**Work task:**
Below are the records. Retype exactly the lines between the lines holding "moves to GP." and "loads move earlier;", inclusive.

**Records:**
━━━━━━━━━━━━━━━━━━━━━━━━━━━━━━
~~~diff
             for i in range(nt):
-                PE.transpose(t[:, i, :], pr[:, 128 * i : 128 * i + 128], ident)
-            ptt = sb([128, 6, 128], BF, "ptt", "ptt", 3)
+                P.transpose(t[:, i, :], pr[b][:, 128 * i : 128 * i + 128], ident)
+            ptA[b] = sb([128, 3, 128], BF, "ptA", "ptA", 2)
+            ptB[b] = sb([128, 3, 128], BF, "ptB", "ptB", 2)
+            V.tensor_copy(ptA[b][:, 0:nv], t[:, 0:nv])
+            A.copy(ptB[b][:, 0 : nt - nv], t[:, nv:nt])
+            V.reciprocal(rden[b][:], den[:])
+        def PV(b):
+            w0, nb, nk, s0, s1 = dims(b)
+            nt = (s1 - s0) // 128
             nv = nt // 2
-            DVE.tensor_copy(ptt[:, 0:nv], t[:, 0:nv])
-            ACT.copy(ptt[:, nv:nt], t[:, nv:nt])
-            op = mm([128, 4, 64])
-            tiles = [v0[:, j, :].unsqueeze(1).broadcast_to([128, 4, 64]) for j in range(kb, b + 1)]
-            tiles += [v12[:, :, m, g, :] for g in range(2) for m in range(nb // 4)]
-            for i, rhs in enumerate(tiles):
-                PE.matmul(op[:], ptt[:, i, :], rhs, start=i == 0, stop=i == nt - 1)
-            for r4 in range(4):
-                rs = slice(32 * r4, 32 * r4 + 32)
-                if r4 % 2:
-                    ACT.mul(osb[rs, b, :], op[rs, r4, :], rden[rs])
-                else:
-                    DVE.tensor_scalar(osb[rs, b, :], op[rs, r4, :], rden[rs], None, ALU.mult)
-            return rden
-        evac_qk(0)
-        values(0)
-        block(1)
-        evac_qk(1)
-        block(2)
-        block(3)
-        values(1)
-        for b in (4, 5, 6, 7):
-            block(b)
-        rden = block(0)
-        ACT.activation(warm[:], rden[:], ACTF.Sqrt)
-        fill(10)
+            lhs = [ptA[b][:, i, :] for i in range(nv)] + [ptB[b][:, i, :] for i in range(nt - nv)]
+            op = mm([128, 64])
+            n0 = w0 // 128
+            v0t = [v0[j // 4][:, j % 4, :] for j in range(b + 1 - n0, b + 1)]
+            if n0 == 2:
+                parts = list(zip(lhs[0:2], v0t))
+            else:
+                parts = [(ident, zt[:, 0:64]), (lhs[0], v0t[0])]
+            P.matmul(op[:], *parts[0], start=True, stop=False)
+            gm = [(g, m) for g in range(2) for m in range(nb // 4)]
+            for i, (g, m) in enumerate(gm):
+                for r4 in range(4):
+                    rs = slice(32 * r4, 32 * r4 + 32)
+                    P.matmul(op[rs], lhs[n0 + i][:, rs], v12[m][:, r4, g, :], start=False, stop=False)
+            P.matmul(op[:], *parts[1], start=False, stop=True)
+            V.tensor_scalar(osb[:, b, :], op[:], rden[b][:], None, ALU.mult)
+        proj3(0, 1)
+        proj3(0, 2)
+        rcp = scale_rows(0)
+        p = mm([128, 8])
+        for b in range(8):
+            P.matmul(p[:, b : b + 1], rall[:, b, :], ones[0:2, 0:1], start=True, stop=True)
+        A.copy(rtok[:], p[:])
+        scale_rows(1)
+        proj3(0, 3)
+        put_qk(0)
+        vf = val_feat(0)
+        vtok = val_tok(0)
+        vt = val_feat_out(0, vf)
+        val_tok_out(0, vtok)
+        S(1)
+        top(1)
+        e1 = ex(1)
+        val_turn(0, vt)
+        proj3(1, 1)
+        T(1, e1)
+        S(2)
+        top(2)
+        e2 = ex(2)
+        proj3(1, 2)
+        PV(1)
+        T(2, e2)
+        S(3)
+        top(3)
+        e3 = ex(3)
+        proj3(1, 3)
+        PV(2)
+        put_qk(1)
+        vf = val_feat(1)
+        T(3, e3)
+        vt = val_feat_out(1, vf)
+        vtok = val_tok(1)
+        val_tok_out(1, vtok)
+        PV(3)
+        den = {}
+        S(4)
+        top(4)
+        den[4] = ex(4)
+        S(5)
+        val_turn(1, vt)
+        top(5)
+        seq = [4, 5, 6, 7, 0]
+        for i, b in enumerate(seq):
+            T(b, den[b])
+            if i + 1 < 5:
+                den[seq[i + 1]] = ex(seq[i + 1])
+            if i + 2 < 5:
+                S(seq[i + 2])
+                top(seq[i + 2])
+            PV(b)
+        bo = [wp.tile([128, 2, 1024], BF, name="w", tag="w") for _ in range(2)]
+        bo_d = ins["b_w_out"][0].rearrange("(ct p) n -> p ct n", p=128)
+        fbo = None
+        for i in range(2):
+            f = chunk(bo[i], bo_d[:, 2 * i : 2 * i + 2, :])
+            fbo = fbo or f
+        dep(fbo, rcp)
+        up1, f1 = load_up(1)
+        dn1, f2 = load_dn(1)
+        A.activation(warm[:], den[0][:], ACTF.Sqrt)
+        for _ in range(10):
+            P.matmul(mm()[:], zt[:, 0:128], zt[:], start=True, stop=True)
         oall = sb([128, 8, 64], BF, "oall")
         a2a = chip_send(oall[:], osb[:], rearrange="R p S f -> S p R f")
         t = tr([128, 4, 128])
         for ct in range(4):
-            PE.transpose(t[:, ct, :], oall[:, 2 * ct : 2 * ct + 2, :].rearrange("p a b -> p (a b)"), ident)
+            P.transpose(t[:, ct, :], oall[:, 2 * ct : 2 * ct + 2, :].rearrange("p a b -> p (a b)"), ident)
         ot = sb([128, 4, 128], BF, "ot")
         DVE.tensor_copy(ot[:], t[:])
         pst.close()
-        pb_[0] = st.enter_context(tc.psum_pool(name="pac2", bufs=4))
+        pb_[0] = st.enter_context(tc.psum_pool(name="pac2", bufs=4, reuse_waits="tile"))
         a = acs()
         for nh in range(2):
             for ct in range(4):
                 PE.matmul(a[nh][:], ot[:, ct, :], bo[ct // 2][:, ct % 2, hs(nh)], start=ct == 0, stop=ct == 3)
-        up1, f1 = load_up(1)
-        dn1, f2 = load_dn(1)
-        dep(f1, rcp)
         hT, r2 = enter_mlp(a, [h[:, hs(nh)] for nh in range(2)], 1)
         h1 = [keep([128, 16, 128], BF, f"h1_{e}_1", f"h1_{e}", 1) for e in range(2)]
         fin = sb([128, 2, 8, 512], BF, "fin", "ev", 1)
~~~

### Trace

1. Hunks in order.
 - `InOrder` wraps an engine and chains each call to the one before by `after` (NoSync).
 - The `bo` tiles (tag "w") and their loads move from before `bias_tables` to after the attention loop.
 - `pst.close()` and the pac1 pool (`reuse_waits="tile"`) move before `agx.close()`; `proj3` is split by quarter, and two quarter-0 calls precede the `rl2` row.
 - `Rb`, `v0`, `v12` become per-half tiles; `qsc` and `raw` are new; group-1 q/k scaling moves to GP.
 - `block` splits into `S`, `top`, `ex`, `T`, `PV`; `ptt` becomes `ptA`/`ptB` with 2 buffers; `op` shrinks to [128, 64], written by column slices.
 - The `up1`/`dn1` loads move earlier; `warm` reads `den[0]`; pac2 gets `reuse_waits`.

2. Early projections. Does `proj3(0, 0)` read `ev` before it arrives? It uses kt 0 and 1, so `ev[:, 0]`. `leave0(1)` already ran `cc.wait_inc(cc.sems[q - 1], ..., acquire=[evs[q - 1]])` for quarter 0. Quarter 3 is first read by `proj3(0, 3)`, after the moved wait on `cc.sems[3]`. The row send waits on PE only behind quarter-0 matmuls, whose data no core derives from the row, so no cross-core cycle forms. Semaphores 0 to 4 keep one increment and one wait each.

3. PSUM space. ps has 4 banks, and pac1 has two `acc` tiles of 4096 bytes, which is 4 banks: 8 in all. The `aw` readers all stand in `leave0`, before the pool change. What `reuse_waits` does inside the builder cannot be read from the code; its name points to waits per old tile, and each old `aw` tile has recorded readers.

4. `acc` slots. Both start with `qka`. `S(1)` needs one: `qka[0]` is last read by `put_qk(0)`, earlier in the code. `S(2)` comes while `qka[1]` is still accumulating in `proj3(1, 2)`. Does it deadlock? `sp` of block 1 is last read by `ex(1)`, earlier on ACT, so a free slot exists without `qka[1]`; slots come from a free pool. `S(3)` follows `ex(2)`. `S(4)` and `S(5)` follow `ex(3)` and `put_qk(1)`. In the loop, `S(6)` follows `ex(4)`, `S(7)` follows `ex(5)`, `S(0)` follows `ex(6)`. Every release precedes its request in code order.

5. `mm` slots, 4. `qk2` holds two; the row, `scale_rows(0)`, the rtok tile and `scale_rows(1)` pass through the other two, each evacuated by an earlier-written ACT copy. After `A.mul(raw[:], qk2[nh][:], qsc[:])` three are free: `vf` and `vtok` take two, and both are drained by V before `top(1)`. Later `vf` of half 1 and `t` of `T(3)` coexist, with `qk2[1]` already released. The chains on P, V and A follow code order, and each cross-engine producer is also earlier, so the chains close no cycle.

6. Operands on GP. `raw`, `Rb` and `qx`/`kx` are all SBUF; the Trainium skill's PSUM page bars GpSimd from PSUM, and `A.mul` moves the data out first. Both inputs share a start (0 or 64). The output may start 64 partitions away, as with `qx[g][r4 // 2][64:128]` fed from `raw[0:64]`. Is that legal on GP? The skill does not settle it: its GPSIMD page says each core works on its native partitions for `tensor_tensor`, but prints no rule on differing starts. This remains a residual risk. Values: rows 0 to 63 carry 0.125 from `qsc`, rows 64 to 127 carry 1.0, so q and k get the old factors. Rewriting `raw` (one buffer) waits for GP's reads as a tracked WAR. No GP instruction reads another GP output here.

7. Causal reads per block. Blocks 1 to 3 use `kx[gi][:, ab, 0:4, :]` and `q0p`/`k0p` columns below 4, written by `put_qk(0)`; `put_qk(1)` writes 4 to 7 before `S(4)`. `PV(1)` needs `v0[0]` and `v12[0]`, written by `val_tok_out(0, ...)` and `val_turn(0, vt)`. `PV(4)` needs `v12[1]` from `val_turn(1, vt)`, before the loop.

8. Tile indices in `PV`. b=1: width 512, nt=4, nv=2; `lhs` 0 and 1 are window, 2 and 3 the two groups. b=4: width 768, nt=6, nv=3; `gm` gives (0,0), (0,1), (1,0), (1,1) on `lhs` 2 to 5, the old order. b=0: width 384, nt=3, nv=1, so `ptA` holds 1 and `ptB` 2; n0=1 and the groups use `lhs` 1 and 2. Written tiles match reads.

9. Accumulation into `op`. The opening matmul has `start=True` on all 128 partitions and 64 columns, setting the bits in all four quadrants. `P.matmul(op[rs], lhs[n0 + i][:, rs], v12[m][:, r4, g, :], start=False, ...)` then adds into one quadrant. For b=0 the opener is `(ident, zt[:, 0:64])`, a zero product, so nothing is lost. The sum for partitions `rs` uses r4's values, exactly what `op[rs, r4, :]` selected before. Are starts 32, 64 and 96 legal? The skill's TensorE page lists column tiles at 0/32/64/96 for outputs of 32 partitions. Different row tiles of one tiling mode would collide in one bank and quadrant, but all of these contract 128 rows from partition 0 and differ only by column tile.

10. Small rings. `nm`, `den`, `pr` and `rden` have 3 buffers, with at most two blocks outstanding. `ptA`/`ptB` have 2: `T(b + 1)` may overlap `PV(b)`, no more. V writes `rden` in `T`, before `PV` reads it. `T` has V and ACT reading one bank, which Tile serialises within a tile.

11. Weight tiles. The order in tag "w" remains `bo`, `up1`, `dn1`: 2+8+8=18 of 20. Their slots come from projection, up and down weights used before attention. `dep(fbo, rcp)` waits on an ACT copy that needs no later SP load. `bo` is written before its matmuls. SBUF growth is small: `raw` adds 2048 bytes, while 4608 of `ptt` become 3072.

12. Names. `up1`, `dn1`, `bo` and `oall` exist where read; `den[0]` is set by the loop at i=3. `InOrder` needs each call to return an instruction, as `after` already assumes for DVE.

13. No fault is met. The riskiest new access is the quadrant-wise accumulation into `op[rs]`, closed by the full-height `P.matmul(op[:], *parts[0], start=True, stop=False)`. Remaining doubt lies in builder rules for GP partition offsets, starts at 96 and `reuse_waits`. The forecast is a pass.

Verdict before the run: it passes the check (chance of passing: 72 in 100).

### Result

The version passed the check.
━━━━━━━━━━━━━━━━━━━━━━━━━━━━━━
**Written solution:**
 - `Rb`, `v0`, `v12` become per-half tiles; `qsc` and `raw` are new; group-1 q/k scaling moves to GP.
 - `block` splits into `S`, `top`, `ex`, `T`, `PV`; `ptt` becomes `ptA`/`ptB` with 2 buffers; `op` shrinks to [128, 64], written by column slices.
 - The `up1`/`dn1` loads move earlier; `warm` reads `den[0]`; pac2 gets `reuse_waits`.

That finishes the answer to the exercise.